• [Exercise details]: Of all the entries below, only the lines from the one with "The pass confirms" up to and including the one with "The rule that" are to be duplicated exactly.

• [Material provided]:

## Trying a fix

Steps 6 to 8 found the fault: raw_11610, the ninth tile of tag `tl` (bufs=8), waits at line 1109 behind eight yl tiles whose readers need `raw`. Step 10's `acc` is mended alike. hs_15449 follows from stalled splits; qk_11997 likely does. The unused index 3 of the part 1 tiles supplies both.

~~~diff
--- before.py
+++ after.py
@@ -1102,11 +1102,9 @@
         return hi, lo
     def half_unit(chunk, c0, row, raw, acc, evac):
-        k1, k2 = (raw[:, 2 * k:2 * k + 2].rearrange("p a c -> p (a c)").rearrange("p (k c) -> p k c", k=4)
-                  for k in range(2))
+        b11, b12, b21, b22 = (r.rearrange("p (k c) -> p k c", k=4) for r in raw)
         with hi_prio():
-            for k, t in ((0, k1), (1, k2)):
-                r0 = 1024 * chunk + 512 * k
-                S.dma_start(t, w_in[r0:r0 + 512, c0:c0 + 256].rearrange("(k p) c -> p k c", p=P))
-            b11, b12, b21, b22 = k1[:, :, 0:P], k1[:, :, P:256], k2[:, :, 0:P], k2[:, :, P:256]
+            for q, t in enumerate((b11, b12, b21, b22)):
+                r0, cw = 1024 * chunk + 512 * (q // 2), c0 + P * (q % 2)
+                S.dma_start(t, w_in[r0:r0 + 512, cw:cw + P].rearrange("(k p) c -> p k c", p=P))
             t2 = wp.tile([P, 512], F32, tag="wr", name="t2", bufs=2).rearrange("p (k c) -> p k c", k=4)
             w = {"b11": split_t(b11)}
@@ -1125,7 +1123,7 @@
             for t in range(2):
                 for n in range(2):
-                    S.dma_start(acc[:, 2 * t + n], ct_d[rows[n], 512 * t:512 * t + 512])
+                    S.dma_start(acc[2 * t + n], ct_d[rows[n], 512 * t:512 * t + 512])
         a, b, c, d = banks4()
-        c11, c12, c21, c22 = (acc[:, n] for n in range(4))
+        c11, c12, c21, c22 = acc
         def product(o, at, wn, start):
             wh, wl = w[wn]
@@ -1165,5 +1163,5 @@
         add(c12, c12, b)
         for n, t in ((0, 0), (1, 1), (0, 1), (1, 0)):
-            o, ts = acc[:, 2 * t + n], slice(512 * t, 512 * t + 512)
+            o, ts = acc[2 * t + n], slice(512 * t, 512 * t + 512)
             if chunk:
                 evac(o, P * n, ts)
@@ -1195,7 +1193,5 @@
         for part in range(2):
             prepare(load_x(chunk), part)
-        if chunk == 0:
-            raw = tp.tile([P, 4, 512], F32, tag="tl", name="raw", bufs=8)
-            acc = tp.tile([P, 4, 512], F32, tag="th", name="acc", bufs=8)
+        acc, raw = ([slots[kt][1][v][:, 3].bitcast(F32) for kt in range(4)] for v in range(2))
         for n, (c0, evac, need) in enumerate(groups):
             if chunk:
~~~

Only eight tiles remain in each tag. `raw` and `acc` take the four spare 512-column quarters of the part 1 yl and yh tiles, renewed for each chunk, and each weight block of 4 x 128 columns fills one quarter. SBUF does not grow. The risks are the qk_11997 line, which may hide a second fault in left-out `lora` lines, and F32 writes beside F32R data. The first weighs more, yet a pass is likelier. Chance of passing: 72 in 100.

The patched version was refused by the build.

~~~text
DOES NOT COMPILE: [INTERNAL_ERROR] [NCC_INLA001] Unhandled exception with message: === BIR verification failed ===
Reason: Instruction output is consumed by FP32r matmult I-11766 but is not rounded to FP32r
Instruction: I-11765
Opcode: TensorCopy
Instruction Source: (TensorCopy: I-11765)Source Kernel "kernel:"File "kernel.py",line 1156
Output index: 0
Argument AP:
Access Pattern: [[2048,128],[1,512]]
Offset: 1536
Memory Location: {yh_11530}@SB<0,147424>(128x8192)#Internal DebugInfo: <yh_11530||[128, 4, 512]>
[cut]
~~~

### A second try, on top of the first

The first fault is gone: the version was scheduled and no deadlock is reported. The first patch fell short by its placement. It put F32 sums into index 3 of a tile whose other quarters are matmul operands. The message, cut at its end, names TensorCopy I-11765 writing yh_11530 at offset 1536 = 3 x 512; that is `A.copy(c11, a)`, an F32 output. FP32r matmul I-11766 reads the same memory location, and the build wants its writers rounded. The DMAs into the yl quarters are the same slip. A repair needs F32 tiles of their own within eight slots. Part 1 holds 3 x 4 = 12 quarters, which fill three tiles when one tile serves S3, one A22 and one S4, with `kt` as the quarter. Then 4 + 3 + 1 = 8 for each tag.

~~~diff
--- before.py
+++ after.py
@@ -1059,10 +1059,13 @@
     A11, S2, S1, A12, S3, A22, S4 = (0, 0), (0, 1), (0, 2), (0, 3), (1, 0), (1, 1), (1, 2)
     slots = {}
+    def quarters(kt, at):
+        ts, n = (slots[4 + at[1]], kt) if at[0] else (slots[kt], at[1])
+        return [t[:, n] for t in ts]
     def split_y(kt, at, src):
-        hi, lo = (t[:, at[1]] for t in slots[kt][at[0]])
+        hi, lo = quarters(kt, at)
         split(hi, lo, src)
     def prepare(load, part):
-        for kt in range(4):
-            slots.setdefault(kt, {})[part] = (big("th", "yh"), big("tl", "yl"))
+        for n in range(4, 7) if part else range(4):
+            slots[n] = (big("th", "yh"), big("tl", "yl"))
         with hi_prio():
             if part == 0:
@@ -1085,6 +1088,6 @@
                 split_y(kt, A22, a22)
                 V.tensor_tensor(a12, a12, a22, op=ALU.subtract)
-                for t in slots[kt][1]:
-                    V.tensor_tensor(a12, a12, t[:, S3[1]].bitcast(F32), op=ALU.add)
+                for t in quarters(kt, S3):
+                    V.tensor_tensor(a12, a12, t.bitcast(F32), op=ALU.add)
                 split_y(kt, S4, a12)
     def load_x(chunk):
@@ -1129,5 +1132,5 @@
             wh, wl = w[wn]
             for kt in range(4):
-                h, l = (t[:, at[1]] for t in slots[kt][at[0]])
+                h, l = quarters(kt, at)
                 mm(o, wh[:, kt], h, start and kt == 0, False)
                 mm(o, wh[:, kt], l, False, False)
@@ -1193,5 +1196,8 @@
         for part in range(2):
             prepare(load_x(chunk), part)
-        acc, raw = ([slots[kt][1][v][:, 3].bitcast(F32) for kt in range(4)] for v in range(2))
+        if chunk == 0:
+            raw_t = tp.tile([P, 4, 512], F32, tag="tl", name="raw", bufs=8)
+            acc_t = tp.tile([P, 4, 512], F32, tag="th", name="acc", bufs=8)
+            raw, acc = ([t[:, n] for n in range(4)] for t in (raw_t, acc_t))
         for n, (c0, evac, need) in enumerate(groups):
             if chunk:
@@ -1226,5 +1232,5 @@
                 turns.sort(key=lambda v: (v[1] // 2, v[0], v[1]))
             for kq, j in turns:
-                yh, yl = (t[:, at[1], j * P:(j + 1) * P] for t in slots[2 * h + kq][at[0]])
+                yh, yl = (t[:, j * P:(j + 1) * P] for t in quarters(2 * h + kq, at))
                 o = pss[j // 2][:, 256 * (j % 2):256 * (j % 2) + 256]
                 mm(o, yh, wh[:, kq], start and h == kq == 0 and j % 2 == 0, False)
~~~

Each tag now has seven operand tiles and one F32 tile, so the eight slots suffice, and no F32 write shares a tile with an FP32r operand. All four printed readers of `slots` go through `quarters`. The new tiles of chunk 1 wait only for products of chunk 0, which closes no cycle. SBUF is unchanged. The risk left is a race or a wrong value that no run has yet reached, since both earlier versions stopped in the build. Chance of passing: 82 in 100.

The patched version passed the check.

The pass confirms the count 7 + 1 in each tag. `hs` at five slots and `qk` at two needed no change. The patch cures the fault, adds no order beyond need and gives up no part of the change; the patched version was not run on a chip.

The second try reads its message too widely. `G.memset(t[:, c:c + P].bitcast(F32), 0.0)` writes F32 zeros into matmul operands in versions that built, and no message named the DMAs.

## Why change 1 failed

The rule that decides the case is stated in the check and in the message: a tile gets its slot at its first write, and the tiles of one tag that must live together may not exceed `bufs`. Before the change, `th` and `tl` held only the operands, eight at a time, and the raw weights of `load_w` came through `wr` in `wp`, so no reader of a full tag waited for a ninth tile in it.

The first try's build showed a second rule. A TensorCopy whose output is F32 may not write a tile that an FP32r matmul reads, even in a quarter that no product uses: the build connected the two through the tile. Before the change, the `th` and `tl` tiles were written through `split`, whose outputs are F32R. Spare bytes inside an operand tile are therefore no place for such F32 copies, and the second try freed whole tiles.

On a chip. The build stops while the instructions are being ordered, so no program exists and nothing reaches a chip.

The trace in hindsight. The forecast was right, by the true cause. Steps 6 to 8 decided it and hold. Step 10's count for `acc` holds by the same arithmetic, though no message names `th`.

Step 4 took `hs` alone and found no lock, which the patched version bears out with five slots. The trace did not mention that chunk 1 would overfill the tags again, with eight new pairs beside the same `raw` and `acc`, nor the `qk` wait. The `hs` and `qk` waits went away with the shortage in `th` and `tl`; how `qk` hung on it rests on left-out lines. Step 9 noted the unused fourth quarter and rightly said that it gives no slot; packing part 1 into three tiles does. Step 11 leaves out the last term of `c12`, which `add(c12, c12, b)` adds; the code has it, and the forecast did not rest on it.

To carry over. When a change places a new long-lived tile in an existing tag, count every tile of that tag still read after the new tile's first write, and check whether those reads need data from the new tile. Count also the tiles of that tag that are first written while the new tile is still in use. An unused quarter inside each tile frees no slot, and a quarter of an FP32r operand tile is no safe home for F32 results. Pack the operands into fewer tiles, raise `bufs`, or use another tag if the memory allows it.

• [Solution for this problem]:
The pass confirms the count 7 + 1 in each tag. `hs` at five slots and `qk` at two needed no change. The patch cures the fault, adds no order beyond need and gives up no part of the change; the patched version was not run on a chip.

The second try reads its message too widely. `G.memset(t[:, c:c + P].bitcast(F32), 0.0)` writes F32 zeros into matmul operands in versions that built, and no message named the DMAs.

## Why change 1 failed

The rule that decides the case is stated in the check and in the message: a tile gets its slot at its first write, and the tiles of one tag that must live together may not exceed `bufs`. Before the change, `th` and `tl` held only the operands, eight at a time, and the raw weights of `load_w` came through `wr` in `wp`, so no reader of a full tag waited for a ninth tile in it.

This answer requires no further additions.